■ Dataset entries:
--- START ---

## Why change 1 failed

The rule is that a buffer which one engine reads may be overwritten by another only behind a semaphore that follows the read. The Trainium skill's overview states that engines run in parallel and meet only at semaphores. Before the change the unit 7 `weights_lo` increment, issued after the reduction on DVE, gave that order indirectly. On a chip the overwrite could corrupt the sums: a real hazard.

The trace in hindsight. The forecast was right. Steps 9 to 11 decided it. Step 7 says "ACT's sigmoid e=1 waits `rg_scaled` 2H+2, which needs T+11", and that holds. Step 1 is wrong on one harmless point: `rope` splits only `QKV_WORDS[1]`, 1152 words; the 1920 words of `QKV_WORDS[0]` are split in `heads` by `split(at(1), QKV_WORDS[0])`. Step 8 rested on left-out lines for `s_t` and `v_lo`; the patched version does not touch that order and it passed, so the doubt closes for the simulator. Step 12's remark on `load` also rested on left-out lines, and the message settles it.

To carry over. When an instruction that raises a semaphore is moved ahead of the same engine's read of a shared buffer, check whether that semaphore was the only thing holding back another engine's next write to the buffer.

--- END ---
--- START ---

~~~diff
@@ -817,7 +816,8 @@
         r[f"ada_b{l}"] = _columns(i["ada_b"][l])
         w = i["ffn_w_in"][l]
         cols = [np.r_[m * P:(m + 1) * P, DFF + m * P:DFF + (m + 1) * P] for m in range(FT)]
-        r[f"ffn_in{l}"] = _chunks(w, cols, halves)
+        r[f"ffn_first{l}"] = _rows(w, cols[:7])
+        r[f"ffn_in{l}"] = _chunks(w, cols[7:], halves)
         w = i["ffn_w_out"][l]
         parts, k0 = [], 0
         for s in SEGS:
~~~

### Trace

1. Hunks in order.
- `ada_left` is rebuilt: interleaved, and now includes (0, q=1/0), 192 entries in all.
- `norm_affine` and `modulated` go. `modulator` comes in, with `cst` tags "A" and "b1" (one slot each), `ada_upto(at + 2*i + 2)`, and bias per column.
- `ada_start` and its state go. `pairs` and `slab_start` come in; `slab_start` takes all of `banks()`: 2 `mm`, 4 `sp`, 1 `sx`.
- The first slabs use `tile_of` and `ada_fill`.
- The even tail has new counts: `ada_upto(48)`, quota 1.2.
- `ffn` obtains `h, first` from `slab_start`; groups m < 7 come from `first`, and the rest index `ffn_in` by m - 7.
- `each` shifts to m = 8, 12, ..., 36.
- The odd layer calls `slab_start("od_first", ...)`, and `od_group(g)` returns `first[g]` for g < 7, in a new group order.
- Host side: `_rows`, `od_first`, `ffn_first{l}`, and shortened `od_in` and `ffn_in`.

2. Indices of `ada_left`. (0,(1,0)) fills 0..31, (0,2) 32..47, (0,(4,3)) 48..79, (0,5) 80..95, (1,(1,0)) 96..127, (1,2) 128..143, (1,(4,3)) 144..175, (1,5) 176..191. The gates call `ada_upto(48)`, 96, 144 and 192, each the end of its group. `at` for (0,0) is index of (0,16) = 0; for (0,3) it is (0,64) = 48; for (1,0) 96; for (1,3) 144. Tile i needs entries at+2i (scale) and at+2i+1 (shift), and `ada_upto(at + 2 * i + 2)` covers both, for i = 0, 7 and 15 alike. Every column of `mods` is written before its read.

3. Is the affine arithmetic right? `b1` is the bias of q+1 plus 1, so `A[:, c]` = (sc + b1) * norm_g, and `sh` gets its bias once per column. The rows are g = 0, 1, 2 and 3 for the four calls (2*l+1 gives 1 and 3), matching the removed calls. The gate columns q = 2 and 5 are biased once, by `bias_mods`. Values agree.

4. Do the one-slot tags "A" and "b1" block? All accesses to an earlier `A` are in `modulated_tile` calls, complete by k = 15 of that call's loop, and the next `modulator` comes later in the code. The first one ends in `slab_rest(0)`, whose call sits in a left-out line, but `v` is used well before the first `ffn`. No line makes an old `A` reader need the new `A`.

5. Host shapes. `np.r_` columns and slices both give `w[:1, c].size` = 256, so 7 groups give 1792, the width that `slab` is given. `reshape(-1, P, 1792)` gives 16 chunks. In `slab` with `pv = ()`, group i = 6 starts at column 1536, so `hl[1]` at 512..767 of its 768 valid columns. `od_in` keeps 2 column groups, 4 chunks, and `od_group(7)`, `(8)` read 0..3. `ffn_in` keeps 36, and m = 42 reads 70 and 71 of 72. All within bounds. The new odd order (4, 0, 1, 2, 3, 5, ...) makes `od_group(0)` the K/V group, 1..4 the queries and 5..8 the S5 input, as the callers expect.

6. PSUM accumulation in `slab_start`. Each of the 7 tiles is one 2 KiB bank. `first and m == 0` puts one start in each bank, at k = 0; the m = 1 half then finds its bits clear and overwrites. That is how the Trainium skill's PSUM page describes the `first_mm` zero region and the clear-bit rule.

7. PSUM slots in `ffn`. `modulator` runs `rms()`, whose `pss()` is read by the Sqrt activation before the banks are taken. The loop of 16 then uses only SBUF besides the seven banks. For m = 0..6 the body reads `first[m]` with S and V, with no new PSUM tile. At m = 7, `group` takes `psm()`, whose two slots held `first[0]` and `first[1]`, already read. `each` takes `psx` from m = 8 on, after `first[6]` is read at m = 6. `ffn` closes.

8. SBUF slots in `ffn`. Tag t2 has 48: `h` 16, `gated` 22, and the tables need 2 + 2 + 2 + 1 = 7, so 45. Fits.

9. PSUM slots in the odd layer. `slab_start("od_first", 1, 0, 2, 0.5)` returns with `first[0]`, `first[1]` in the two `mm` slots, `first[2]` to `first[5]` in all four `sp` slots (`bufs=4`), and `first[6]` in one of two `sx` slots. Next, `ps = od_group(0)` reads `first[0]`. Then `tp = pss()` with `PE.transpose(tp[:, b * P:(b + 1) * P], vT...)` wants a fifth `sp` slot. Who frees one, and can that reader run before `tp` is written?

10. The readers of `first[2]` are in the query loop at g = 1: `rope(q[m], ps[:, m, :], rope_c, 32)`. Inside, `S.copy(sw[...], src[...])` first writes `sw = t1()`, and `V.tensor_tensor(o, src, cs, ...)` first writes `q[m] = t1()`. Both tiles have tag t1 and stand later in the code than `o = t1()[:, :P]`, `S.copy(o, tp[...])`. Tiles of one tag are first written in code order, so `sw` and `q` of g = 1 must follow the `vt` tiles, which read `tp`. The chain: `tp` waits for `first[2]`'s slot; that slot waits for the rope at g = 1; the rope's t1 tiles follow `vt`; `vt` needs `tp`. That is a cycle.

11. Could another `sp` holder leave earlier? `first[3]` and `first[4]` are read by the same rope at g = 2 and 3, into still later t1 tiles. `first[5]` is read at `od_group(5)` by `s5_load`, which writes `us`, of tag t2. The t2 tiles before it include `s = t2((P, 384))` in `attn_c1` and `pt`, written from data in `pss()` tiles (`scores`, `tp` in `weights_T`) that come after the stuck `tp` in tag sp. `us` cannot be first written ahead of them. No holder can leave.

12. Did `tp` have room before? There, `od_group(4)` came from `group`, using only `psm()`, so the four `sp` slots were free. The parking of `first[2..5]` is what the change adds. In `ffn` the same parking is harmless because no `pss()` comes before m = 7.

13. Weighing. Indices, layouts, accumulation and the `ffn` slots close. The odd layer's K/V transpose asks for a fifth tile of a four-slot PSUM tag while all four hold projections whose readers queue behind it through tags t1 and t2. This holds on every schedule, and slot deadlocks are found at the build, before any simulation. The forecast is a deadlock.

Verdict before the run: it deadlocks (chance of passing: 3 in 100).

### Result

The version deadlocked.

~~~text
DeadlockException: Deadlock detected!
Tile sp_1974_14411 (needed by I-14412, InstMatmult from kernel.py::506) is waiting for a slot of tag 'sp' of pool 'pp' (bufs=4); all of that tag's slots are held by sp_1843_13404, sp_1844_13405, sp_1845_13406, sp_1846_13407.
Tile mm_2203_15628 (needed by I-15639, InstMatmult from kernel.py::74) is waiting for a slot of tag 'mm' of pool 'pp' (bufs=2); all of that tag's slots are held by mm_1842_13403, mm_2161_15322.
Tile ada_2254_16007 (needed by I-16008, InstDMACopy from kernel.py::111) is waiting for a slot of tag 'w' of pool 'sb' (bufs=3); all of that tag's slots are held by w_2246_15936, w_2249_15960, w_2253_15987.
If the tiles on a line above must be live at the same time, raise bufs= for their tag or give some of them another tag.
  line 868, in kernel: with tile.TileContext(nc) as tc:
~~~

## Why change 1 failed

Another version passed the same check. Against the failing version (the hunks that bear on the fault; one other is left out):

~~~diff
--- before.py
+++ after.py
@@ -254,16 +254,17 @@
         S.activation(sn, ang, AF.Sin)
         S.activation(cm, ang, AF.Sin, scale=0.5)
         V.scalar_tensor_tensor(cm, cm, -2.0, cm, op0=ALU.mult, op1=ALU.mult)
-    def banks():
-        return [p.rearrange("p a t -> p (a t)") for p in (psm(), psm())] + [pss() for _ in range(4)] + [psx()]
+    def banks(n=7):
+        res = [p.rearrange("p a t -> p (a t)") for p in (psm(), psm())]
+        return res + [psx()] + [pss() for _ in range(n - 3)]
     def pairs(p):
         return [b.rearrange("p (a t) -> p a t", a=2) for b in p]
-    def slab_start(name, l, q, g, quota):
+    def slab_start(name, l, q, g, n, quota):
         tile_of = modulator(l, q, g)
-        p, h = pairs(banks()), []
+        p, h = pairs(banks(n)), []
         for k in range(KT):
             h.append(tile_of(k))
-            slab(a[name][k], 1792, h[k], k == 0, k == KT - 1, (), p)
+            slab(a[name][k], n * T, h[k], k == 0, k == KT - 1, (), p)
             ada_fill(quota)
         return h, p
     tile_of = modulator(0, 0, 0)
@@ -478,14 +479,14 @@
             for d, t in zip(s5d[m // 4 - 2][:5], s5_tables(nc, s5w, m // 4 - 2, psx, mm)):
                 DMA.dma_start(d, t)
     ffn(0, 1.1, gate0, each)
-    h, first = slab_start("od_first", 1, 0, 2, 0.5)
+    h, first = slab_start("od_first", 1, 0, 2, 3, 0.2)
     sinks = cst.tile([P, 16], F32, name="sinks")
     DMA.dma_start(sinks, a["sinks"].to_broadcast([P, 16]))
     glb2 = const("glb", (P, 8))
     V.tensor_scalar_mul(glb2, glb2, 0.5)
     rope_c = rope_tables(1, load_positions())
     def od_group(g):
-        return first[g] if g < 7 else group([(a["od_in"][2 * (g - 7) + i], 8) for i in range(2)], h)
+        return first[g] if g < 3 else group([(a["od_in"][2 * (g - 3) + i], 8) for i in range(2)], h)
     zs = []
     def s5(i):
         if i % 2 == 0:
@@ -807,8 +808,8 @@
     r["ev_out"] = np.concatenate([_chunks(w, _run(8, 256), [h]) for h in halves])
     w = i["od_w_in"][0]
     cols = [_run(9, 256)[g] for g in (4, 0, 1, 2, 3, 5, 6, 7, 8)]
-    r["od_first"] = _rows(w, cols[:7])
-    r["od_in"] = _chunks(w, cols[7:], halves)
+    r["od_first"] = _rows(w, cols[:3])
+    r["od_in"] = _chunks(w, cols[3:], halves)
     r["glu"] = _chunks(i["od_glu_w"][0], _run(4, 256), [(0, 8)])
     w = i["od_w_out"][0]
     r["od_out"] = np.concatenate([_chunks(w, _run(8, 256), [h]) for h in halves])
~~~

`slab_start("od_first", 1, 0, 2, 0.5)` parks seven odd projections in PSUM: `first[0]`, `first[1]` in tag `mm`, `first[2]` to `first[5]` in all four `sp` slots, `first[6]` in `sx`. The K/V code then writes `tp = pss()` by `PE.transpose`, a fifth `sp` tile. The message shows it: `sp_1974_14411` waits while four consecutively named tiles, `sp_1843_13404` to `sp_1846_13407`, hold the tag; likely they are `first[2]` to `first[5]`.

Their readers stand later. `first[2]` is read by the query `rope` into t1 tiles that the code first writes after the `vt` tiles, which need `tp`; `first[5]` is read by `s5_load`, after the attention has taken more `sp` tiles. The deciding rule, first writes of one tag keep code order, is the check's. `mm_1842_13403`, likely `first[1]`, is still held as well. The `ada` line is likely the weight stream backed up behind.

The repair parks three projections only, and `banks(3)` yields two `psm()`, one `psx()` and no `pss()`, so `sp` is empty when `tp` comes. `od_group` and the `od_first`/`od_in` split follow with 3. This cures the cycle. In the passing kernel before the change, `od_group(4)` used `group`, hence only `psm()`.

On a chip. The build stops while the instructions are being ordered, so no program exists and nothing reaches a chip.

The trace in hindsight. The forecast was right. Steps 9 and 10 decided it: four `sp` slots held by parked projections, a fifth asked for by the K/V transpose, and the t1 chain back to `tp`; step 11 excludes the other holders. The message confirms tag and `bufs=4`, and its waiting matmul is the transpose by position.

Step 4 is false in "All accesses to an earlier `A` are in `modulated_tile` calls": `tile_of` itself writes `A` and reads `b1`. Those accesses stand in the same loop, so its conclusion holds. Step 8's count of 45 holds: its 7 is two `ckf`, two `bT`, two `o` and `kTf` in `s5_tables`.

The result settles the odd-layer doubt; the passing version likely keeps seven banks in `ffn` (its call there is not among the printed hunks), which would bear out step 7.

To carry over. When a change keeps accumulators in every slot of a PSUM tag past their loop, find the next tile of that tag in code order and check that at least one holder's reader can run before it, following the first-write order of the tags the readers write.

--- END ---
--- START ---

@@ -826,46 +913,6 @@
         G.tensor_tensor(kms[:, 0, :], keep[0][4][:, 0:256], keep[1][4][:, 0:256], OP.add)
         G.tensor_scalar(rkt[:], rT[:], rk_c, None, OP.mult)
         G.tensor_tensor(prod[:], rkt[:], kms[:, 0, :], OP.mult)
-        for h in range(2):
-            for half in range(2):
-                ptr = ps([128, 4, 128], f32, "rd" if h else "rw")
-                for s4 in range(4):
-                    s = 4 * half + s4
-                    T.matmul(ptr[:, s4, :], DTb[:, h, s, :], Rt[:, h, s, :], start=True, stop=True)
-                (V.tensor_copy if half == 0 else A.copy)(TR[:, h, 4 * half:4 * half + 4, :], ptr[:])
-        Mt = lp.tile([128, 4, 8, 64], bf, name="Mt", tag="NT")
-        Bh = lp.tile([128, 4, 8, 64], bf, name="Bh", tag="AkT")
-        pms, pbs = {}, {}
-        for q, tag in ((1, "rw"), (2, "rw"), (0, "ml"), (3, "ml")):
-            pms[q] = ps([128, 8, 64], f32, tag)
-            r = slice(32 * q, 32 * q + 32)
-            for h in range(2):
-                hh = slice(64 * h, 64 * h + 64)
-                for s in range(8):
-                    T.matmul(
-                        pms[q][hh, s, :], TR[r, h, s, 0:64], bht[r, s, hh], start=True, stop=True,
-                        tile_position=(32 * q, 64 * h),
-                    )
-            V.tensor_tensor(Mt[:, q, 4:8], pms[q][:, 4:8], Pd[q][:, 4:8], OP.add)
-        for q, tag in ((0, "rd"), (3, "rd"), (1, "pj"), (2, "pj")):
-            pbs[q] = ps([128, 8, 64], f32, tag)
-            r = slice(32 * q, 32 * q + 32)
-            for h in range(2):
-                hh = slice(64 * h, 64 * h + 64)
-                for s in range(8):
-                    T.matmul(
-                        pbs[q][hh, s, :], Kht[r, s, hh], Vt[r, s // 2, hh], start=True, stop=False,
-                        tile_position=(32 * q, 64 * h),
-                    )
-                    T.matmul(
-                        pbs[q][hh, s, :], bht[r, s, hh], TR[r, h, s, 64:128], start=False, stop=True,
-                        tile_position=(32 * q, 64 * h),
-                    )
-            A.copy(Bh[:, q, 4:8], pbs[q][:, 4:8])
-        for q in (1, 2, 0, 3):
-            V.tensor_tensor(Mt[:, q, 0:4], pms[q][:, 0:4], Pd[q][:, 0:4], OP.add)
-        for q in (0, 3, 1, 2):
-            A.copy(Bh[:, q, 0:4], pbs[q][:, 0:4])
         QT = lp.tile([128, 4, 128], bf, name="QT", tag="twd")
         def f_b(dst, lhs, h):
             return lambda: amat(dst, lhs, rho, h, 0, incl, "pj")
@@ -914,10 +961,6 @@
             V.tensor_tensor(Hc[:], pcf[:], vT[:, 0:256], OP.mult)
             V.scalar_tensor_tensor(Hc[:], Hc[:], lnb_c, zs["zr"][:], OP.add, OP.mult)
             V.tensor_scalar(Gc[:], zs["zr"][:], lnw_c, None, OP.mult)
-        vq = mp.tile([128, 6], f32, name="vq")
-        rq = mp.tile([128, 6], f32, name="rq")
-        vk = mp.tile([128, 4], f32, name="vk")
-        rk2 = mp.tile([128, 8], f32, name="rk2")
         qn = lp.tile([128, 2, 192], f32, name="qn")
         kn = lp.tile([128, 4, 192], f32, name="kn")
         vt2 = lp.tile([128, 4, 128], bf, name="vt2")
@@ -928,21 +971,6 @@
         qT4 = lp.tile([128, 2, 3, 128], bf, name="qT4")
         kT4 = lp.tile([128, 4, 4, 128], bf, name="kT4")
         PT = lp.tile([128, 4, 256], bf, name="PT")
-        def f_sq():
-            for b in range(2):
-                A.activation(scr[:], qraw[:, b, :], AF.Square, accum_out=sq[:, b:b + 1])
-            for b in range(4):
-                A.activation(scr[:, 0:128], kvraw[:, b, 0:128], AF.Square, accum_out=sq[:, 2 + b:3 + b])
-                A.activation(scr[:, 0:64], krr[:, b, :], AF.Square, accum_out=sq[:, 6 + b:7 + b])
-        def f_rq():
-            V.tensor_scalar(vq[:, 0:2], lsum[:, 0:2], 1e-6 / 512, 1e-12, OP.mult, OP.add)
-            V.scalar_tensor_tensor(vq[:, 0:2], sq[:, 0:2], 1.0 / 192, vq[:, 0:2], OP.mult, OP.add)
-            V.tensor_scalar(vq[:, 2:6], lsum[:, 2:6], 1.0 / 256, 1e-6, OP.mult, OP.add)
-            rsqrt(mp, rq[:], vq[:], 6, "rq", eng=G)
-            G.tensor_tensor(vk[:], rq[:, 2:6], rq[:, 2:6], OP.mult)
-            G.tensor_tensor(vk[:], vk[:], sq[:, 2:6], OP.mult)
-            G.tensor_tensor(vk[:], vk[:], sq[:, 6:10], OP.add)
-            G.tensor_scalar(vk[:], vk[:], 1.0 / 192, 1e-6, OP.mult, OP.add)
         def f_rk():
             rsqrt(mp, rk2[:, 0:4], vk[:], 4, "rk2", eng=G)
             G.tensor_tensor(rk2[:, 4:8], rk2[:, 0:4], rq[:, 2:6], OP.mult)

--- END ---

■ Problem statement: Look through the material above for the string "pool" and copy each line that has it.

■ Exercise solution:
Tile sp_1974_14411 (needed by I-14412, InstMatmult from kernel.py::506) is waiting for a slot of tag 'sp' of pool 'pp' (bufs=4); all of that tag's slots are held by sp_1843_13404, sp_1844_13405, sp_1845_13406, sp_1846_13407.
Tile mm_2203_15628 (needed by I-15639, InstMatmult from kernel.py::74) is waiting for a slot of tag 'mm' of pool 'pp' (bufs=2); all of that tag's slots are held by mm_1842_13403, mm_2161_15322.
Tile ada_2254_16007 (needed by I-16008, InstDMACopy from kernel.py::111) is waiting for a slot of tag 'w' of pool 'sb' (bufs=3); all of that tag's slots are held by w_2246_15936, w_2249_15960, w_2253_15987.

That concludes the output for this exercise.